──────── Provided entries

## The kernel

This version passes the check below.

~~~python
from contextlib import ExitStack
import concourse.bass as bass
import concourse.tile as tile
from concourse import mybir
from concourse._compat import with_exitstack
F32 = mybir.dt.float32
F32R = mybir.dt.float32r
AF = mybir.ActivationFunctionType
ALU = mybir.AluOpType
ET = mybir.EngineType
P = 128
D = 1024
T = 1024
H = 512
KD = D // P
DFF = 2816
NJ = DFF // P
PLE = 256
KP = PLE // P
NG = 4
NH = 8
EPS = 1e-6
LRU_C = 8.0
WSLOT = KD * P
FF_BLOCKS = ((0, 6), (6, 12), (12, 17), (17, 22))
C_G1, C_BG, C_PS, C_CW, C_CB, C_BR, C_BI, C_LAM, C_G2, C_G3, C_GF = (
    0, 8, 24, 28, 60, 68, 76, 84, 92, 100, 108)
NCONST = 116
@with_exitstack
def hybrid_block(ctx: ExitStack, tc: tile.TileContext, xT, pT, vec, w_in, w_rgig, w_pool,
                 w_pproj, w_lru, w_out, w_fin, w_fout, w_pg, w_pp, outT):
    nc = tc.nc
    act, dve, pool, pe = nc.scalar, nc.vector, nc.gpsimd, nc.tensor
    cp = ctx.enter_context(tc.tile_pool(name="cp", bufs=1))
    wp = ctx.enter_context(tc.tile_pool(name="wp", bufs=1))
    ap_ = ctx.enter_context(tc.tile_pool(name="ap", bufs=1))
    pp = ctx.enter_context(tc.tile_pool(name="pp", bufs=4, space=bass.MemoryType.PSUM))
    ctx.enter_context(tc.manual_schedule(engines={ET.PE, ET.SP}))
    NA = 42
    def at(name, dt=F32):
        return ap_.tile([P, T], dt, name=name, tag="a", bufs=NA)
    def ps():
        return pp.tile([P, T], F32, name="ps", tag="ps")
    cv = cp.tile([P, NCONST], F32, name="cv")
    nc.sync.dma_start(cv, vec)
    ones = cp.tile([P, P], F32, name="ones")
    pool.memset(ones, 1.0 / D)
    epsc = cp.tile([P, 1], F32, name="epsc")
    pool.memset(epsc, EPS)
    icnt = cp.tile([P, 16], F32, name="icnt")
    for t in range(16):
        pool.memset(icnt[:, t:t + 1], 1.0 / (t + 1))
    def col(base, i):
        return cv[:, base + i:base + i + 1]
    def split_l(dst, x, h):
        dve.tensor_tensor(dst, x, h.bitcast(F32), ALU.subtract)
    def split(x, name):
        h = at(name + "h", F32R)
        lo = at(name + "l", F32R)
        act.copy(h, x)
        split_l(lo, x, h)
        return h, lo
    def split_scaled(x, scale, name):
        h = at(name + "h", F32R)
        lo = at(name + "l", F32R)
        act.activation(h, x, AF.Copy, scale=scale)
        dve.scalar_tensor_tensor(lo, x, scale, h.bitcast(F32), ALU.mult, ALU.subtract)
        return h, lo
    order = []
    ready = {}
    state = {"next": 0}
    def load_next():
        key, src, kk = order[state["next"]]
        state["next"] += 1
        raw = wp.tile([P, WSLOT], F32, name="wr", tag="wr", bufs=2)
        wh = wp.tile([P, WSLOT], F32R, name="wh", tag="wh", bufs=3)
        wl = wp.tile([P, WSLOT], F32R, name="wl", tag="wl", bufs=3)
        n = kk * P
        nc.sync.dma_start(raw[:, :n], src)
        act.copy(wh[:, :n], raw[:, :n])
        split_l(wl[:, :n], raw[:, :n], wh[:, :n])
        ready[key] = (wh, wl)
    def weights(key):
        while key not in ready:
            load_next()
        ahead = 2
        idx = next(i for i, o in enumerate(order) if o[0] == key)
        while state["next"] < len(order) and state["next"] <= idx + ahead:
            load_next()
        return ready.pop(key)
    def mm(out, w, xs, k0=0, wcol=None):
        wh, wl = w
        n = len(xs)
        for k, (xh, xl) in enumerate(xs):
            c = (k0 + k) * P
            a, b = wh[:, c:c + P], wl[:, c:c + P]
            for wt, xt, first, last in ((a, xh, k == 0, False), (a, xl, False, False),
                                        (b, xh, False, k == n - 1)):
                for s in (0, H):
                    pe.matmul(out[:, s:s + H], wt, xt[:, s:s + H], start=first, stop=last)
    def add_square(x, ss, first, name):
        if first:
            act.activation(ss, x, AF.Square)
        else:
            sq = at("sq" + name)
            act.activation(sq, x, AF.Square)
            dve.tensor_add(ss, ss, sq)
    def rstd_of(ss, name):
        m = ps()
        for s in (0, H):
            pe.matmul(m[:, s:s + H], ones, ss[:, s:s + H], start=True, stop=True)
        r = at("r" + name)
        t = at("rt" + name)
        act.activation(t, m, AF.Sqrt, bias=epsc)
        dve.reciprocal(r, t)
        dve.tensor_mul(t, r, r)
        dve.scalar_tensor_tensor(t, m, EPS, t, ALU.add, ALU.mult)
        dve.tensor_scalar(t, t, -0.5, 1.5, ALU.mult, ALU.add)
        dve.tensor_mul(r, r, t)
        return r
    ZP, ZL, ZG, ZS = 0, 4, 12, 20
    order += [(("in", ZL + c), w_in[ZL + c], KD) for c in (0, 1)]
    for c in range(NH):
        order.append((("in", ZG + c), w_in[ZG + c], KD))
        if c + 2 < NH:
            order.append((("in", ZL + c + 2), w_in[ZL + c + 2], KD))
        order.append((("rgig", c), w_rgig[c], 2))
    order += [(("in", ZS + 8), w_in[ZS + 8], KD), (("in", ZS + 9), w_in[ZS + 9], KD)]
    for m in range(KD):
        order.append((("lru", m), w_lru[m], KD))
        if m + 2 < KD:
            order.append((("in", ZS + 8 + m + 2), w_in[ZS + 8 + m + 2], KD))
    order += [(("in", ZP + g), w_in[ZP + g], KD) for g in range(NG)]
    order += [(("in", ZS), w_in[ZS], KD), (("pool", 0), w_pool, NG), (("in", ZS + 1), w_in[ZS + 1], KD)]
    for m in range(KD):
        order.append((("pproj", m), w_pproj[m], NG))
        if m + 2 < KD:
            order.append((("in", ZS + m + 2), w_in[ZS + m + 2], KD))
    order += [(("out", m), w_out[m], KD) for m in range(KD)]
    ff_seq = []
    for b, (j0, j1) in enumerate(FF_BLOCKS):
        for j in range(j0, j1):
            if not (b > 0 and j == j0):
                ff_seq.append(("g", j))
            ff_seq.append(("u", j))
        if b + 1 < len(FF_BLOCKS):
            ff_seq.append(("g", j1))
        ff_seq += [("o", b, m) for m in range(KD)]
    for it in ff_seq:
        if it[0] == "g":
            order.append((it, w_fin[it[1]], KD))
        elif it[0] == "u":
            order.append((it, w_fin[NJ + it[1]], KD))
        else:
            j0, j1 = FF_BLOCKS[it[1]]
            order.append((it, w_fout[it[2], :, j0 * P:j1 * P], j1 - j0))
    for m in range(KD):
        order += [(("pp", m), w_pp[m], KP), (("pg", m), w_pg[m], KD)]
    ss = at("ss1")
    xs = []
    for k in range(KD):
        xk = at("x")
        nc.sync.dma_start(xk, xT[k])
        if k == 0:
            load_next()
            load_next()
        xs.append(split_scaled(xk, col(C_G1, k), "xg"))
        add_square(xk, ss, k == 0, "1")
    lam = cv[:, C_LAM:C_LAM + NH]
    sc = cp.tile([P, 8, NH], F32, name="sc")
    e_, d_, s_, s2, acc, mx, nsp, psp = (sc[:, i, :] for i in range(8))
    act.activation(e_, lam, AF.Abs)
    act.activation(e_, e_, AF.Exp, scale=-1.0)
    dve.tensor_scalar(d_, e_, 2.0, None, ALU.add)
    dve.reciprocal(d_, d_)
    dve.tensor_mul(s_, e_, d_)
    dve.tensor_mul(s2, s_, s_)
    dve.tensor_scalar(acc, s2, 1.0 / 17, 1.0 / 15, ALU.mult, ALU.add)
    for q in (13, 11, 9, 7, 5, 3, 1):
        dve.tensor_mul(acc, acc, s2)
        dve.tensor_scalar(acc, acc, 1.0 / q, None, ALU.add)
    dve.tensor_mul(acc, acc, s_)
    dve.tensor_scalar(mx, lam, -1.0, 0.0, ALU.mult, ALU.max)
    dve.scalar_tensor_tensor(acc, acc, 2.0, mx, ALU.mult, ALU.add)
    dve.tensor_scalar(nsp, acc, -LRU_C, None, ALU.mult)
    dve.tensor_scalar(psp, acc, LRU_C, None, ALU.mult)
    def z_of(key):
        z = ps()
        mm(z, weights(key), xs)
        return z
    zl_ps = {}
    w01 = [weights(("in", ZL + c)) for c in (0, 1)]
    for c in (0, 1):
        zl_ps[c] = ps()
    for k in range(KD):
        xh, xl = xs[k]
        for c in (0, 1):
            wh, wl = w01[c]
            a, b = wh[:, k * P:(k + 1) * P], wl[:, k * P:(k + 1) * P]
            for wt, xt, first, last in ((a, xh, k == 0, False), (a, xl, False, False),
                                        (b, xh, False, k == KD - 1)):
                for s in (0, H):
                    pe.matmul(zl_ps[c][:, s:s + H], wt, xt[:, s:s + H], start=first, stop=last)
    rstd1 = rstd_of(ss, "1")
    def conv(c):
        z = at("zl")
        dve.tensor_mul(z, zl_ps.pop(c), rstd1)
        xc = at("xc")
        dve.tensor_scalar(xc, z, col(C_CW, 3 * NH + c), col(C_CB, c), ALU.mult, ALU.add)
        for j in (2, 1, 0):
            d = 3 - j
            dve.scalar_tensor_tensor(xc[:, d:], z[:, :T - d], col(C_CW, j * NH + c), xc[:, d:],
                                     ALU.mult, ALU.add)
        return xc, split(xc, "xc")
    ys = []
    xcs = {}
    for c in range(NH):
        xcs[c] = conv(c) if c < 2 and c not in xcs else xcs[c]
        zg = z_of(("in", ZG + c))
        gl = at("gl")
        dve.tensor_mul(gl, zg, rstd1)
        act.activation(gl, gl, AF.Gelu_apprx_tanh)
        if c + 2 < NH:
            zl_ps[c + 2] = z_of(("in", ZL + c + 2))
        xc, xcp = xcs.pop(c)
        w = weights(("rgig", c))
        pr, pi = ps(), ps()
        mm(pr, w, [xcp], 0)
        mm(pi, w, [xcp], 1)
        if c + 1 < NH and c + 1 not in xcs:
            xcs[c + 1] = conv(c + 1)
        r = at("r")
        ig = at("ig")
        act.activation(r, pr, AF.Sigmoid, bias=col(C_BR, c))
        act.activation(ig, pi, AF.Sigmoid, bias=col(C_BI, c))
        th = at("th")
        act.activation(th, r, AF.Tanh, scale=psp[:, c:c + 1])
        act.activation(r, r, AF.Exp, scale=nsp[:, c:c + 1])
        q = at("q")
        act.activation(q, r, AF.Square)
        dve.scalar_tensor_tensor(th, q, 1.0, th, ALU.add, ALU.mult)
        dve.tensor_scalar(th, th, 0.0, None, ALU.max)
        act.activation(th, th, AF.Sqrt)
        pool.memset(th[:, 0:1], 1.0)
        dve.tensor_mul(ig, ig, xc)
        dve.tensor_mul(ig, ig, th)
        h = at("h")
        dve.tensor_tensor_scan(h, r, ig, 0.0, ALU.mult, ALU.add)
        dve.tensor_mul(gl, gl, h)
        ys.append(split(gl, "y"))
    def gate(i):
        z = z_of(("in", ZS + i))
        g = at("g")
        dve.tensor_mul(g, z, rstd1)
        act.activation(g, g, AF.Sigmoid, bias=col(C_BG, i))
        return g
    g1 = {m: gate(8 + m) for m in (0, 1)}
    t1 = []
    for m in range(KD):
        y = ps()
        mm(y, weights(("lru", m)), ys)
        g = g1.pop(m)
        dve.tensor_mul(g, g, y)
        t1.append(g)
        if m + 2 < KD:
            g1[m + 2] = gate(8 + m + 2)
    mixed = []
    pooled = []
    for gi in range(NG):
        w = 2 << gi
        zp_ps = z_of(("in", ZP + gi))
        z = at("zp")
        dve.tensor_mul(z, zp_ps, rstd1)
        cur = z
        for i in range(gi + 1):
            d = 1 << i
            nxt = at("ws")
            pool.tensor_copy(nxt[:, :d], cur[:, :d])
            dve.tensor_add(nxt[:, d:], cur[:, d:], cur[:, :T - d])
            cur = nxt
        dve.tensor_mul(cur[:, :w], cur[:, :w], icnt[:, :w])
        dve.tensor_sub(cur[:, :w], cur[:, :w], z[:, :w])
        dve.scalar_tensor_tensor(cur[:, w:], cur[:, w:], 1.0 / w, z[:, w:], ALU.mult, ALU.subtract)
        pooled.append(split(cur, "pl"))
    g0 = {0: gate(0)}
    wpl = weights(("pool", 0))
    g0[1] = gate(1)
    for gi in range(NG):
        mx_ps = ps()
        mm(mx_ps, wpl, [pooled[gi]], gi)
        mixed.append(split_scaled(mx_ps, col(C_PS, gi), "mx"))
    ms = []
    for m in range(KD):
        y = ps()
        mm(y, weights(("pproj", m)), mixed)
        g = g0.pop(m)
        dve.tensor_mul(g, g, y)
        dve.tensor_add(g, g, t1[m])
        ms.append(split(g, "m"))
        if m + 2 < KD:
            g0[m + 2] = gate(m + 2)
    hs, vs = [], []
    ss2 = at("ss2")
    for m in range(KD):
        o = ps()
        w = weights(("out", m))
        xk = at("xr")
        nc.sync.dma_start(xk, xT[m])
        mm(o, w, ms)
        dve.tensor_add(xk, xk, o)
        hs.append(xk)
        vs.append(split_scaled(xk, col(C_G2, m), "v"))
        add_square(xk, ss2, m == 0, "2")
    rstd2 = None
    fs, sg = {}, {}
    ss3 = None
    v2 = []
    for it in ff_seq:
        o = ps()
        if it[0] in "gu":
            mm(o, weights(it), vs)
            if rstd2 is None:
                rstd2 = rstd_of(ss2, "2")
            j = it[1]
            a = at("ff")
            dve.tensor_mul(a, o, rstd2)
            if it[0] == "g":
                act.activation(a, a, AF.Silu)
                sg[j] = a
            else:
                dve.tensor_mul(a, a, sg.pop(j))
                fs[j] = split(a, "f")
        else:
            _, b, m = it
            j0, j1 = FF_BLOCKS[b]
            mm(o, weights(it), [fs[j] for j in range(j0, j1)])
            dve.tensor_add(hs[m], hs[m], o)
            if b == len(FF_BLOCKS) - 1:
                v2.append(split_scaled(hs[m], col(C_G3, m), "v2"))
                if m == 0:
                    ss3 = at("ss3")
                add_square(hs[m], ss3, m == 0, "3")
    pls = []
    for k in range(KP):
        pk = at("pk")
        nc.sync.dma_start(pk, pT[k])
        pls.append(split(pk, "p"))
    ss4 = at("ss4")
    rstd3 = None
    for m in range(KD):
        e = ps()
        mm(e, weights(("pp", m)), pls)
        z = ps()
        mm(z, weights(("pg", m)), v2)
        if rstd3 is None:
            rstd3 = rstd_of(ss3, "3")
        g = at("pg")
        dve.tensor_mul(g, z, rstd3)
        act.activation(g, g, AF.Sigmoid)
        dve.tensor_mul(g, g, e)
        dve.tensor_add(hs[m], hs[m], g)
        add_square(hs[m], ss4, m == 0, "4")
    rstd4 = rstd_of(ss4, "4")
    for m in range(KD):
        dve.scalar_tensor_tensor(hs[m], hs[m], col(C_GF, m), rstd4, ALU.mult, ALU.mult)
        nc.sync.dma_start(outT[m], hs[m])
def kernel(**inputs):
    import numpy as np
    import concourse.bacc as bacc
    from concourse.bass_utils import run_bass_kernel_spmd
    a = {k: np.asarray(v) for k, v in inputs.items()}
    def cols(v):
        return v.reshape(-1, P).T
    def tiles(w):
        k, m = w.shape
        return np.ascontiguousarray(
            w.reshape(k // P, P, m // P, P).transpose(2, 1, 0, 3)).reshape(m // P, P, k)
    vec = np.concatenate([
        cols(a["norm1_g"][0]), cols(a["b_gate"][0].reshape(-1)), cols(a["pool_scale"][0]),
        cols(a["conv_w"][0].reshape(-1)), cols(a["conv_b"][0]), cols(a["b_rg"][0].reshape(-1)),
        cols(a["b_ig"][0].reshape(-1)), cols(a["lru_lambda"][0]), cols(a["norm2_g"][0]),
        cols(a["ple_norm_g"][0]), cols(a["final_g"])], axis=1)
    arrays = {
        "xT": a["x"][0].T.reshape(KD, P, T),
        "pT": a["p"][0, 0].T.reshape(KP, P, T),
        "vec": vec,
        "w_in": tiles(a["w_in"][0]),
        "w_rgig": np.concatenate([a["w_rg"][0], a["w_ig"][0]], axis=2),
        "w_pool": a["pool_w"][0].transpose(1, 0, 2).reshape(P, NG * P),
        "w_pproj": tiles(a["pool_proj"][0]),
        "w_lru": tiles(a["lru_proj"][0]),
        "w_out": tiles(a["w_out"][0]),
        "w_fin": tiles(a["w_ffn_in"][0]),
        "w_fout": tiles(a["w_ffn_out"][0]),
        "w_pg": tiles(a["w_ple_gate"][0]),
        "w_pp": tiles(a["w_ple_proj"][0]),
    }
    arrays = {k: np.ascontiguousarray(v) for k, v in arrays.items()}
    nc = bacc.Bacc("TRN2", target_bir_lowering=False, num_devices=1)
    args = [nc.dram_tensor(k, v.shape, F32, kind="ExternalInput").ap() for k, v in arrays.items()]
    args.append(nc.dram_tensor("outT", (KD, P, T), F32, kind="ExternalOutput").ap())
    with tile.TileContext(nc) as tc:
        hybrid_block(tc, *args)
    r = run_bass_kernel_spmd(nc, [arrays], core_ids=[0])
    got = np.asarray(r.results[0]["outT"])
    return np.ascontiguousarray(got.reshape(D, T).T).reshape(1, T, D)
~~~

────────────────

▶ [Work request]
Each line above that contains "ahead" counts once; report the total of such lines and nothing more.

▶ [Expected answer]
2